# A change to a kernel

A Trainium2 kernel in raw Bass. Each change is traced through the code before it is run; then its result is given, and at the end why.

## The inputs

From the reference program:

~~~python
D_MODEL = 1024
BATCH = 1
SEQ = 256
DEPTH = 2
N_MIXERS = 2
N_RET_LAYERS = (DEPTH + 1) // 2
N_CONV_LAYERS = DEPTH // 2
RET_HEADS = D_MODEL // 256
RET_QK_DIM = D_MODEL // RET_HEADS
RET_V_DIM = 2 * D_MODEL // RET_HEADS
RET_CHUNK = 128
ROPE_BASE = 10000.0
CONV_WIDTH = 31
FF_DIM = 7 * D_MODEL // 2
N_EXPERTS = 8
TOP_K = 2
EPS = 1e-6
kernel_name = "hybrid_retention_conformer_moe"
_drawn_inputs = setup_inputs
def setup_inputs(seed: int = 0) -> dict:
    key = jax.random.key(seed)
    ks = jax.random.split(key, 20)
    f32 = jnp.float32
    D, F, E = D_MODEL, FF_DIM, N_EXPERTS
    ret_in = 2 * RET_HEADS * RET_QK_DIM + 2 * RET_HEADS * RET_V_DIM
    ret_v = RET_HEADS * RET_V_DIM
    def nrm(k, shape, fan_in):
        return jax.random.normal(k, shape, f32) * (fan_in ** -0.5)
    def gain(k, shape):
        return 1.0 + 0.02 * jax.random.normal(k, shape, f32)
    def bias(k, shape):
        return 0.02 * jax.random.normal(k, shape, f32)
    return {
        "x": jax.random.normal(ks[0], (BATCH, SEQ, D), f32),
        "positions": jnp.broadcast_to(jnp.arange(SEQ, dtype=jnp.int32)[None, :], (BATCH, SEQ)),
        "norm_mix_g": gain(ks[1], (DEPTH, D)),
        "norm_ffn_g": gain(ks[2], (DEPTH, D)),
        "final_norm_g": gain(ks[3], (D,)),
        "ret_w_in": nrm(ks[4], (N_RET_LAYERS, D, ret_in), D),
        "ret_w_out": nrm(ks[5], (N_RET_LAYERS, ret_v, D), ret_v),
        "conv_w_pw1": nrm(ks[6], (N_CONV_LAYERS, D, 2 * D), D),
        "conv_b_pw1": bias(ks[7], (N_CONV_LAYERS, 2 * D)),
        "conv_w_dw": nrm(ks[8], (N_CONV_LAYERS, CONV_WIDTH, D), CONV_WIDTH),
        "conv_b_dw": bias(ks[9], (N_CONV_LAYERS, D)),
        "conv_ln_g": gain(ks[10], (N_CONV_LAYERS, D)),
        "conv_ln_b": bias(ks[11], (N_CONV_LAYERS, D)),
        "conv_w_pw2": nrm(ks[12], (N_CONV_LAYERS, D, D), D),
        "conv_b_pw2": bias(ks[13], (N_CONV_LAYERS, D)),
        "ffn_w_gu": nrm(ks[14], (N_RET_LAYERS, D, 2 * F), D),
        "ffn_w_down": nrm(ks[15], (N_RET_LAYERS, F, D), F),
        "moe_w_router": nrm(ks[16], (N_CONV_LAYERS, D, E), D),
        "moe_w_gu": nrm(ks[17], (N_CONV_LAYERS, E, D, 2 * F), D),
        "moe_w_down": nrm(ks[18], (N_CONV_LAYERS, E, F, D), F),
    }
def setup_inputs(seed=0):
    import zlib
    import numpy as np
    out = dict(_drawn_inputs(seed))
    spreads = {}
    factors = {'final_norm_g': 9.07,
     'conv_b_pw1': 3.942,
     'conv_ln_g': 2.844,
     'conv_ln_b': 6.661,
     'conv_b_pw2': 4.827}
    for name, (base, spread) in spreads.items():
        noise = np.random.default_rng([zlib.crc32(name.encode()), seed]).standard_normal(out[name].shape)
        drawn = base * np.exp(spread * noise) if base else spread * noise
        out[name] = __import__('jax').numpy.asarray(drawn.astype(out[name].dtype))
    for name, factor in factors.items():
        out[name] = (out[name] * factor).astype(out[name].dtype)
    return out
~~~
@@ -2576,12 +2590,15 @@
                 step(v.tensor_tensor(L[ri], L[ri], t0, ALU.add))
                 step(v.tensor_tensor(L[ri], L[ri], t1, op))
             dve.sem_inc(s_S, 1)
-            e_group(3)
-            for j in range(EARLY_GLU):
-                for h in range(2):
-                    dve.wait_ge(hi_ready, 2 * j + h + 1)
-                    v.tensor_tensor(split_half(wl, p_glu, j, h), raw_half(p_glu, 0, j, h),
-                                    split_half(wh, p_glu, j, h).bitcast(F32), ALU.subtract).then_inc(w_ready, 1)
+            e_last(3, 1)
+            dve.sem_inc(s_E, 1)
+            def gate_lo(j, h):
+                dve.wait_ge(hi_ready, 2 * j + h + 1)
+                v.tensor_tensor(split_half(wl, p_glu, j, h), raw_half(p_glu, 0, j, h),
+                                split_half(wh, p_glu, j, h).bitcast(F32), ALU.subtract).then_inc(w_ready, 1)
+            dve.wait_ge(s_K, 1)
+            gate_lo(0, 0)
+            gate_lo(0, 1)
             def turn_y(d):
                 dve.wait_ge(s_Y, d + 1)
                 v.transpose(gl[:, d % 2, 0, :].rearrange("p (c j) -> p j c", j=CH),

* * * * * * *

(EXERCISE AIM): Nothing beyond the lines from the start of the entries through the line with "N_MIXERS = 2" should appear. Repeat those lines exactly, both ends included.

(RESPONSE BOX):
# A change to a kernel

A Trainium2 kernel in raw Bass. Each change is traced through the code before it is run; then its result is given, and at the end why.

## The inputs

From the reference program:

~~~python
D_MODEL = 1024
BATCH = 1
SEQ = 256
DEPTH = 2
N_MIXERS = 2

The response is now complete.